(PROBLEM):
For the records below, report how many lines include "token", with no accompanying text.
------------------------------------
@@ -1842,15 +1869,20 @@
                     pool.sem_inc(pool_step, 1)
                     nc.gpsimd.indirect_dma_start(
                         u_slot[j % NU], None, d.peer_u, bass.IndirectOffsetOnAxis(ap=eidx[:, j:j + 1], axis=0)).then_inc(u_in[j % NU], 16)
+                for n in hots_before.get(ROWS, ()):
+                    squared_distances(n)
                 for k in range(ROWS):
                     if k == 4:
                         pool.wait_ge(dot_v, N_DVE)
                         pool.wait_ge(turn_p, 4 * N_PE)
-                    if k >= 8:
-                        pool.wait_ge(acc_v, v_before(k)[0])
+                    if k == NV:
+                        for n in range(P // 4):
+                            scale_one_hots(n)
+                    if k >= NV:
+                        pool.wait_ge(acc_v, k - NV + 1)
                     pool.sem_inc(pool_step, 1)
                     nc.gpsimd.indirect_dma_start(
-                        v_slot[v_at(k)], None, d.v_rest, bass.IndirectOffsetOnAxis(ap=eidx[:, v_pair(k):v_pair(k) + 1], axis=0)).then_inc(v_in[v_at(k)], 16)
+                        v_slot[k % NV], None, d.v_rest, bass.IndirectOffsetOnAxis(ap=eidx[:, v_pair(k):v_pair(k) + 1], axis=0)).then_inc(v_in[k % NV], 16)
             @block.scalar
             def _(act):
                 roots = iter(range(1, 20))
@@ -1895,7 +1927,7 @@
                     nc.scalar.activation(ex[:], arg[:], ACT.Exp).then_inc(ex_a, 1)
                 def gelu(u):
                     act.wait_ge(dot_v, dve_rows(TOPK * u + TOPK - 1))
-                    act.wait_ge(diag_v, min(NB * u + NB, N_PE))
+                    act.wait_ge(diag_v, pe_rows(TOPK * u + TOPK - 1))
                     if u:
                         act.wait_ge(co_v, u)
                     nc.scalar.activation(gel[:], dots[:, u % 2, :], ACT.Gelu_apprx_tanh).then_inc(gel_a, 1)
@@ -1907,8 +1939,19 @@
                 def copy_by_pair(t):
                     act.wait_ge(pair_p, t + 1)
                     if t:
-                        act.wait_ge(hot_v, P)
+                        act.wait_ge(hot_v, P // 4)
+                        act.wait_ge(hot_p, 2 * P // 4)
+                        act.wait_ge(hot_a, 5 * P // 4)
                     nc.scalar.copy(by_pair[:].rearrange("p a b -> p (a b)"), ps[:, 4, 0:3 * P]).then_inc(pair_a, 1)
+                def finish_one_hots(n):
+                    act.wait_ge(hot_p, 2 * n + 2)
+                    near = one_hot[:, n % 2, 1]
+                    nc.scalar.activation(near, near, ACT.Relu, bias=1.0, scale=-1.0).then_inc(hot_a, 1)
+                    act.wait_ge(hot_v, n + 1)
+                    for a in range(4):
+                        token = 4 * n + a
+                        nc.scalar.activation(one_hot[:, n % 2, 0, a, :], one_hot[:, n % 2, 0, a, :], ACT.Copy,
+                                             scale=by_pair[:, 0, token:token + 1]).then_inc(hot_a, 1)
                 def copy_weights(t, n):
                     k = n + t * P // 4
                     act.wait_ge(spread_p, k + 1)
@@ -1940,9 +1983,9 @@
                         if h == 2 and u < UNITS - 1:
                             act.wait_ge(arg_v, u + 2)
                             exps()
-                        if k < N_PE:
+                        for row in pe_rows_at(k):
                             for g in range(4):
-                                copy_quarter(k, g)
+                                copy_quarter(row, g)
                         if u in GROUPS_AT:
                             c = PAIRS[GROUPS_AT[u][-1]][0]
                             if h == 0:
------------------------------------
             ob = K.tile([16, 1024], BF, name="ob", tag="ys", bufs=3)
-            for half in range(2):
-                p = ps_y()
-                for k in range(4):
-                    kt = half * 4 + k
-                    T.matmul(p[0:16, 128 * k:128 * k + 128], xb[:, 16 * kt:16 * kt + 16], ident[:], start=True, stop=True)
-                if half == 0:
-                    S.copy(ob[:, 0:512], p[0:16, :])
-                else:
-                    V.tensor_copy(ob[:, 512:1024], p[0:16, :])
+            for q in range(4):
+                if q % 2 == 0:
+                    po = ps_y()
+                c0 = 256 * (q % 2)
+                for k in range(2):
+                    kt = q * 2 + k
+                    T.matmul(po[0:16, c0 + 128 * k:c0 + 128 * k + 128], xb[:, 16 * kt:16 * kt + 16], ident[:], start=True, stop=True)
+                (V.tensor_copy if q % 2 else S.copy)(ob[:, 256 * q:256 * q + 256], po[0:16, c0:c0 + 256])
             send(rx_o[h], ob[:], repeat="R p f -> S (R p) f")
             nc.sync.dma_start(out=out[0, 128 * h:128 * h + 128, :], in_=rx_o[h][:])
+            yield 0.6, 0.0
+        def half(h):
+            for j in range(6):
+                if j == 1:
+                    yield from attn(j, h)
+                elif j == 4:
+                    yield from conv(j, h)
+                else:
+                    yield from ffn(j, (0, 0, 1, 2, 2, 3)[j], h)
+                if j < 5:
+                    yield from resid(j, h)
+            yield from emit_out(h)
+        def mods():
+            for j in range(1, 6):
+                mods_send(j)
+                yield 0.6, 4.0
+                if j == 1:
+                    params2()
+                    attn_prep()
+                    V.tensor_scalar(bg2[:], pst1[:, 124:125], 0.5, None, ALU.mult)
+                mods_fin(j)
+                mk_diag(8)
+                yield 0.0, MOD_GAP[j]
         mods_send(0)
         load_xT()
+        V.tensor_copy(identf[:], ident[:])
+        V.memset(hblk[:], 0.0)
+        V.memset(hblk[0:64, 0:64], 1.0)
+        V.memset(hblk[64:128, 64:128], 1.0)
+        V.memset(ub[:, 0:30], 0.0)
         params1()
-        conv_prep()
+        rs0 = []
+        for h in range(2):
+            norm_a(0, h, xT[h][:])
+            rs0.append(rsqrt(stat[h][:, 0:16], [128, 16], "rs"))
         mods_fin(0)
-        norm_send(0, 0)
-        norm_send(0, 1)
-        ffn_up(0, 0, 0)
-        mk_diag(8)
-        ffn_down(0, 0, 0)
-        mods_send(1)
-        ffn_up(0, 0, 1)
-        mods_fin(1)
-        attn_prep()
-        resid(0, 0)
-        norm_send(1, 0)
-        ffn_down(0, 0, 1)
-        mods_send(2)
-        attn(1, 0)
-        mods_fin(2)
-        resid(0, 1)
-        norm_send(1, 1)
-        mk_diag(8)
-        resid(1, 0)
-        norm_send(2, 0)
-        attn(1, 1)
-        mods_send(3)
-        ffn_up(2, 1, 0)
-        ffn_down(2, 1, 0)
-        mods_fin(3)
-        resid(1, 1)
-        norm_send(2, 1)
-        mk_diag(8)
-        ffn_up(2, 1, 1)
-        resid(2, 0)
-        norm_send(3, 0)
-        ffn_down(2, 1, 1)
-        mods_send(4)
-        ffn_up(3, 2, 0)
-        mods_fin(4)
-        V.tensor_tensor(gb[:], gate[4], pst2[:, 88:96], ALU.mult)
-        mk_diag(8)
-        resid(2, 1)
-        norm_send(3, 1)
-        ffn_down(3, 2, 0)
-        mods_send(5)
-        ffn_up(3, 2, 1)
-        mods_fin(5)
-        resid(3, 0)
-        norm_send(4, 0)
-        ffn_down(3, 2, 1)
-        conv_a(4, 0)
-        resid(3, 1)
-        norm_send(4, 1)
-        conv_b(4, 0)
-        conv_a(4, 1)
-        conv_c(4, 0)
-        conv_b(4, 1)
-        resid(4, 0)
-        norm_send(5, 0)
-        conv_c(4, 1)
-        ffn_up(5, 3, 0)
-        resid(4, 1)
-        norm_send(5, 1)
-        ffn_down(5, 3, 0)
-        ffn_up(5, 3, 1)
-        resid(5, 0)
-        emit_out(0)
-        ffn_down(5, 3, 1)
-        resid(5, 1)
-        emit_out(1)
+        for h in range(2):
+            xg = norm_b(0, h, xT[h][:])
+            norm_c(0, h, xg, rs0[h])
------------------------------------
(TASK RESPONSE):
2